INPUT DATA:

┌──

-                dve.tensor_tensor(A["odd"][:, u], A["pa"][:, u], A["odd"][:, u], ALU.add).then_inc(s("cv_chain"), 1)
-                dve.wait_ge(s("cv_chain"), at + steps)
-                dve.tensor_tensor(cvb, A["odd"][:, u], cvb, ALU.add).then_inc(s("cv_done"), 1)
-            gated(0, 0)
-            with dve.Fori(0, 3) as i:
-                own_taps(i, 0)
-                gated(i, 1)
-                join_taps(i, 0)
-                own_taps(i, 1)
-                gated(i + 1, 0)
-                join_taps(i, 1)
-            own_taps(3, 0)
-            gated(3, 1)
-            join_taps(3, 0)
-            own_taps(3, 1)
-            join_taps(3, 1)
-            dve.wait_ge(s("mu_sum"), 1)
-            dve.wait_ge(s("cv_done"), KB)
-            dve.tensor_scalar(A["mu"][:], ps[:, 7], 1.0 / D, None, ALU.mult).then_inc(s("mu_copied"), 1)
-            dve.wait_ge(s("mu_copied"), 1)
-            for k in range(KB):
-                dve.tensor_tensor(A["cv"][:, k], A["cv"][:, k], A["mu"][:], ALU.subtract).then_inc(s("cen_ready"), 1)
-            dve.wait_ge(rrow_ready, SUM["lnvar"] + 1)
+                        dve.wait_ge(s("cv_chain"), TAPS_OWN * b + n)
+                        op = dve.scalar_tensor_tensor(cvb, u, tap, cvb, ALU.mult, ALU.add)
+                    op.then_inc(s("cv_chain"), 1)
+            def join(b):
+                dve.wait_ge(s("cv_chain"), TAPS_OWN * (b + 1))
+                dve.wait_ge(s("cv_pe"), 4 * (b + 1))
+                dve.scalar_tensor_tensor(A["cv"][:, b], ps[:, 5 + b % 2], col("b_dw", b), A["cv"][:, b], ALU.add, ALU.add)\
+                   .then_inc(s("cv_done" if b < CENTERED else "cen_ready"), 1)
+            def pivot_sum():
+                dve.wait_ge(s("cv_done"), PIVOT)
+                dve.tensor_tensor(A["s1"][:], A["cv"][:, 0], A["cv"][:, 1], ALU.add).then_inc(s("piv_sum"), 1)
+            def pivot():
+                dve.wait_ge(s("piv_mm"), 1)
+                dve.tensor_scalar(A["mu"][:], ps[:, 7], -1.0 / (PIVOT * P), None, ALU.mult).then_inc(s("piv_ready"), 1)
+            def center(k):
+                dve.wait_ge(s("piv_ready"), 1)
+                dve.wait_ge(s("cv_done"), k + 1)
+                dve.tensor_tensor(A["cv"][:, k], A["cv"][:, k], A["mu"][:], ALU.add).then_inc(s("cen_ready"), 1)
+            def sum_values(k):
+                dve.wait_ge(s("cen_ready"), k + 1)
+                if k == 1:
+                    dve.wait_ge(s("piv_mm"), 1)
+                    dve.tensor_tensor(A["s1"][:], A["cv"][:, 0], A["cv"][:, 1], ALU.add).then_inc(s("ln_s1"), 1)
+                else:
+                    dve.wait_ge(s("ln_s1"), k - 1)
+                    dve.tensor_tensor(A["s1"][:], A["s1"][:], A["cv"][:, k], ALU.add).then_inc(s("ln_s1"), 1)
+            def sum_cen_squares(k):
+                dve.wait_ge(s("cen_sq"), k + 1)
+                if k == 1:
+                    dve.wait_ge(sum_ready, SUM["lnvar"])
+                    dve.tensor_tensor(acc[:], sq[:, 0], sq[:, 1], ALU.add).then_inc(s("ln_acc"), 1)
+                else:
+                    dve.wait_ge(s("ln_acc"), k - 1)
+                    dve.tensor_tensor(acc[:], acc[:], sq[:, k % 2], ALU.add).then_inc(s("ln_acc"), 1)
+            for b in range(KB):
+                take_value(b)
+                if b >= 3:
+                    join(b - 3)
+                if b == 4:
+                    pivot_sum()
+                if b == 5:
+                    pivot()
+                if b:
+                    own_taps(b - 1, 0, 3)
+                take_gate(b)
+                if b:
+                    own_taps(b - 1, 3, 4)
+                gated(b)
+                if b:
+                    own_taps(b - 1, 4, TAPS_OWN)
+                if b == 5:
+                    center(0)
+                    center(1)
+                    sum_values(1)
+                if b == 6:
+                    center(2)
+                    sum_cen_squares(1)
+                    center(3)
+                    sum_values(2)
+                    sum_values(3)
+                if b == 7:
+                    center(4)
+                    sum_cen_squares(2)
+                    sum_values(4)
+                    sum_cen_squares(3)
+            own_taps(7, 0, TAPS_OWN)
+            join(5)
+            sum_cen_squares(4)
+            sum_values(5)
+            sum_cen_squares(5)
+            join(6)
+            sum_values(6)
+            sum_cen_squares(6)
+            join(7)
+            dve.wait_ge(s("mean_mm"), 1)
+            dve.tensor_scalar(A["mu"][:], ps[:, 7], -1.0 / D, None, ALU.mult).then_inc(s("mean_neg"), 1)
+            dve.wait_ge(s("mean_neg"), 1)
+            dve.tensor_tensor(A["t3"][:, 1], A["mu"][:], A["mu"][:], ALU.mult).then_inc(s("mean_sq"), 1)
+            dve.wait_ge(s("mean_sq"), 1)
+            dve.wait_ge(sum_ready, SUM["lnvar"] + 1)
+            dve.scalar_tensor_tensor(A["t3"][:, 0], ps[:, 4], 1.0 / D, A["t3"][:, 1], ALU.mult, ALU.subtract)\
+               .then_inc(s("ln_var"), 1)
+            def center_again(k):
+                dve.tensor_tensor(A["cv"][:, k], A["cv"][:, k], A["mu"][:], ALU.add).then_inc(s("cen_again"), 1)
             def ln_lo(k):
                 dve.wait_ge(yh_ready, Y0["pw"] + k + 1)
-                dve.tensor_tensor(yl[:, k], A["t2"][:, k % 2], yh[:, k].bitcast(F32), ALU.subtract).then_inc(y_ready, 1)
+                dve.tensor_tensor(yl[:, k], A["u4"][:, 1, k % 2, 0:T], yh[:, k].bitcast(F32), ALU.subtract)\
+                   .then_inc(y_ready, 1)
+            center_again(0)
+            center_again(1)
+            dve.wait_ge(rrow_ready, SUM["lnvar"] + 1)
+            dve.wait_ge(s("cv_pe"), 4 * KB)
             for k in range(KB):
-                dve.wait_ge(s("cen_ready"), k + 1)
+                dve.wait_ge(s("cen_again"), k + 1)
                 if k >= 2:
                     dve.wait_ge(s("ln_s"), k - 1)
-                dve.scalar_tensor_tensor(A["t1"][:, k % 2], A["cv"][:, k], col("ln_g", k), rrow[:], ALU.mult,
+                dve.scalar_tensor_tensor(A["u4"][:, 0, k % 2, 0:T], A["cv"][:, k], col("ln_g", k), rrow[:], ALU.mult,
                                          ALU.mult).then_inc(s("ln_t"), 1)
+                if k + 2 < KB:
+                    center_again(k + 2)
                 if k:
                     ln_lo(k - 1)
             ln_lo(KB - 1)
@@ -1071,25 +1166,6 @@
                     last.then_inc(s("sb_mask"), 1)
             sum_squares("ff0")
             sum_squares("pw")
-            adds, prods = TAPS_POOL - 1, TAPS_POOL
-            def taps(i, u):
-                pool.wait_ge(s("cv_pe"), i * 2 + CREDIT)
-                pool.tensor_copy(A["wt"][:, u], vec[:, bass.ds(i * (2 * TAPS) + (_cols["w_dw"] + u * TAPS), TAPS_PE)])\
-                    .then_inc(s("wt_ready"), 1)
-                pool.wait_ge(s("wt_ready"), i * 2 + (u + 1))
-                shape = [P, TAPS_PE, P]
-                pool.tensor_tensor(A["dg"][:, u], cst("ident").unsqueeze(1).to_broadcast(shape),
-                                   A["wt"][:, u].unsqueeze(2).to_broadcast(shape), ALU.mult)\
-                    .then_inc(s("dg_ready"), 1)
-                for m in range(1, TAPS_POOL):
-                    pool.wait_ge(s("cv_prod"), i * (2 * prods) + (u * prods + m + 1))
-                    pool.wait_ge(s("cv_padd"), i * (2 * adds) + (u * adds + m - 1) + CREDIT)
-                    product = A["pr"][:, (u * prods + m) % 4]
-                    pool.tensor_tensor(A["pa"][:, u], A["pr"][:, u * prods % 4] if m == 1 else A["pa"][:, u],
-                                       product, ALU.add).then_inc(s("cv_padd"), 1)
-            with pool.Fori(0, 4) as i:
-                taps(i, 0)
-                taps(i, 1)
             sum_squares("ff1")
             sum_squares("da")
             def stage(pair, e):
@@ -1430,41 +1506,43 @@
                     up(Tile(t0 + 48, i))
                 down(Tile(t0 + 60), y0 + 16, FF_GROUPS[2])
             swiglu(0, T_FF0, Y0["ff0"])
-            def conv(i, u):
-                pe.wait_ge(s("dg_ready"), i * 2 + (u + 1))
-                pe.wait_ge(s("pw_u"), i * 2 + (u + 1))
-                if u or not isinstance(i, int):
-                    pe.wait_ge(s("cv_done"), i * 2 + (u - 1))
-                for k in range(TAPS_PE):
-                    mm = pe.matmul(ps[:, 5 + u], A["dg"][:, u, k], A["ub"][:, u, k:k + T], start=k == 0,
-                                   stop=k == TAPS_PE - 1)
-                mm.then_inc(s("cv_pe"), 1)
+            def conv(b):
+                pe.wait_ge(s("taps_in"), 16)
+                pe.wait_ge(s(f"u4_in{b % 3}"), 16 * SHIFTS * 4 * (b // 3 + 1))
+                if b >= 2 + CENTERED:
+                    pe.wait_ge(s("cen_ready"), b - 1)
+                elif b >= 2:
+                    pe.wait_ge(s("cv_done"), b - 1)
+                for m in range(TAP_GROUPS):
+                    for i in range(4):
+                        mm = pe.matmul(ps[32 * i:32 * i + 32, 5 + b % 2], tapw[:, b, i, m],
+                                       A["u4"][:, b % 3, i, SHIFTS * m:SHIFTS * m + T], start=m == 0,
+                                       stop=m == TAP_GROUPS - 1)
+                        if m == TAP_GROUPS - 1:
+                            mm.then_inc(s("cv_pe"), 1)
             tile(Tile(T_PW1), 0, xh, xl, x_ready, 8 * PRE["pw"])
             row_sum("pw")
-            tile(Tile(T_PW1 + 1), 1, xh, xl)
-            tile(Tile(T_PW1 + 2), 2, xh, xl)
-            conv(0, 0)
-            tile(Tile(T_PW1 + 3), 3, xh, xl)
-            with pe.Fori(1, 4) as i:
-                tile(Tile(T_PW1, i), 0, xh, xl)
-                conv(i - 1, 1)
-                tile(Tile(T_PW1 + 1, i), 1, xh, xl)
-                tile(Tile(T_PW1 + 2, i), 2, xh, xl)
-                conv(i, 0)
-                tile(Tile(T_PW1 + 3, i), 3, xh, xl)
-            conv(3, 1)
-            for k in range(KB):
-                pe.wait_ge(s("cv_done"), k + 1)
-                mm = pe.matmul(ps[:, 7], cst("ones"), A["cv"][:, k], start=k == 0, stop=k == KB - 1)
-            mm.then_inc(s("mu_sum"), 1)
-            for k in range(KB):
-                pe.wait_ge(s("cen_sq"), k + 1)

└──

TASK PROMPT:
All that is wanted is a faithful reproduction of the line above with "ps[:, 7], 1.0", the line with "TAPS_OWN * b + n)", and every line in between.

SOLUTION TO THIS EXERCISE:
-            dve.tensor_scalar(A["mu"][:], ps[:, 7], 1.0 / D, None, ALU.mult).then_inc(s("mu_copied"), 1)
-            dve.wait_ge(s("mu_copied"), 1)
-            for k in range(KB):
-                dve.tensor_tensor(A["cv"][:, k], A["cv"][:, k], A["mu"][:], ALU.subtract).then_inc(s("cen_ready"), 1)
-            dve.wait_ge(rrow_ready, SUM["lnvar"] + 1)
+                        dve.wait_ge(s("cv_chain"), TAPS_OWN * b + n)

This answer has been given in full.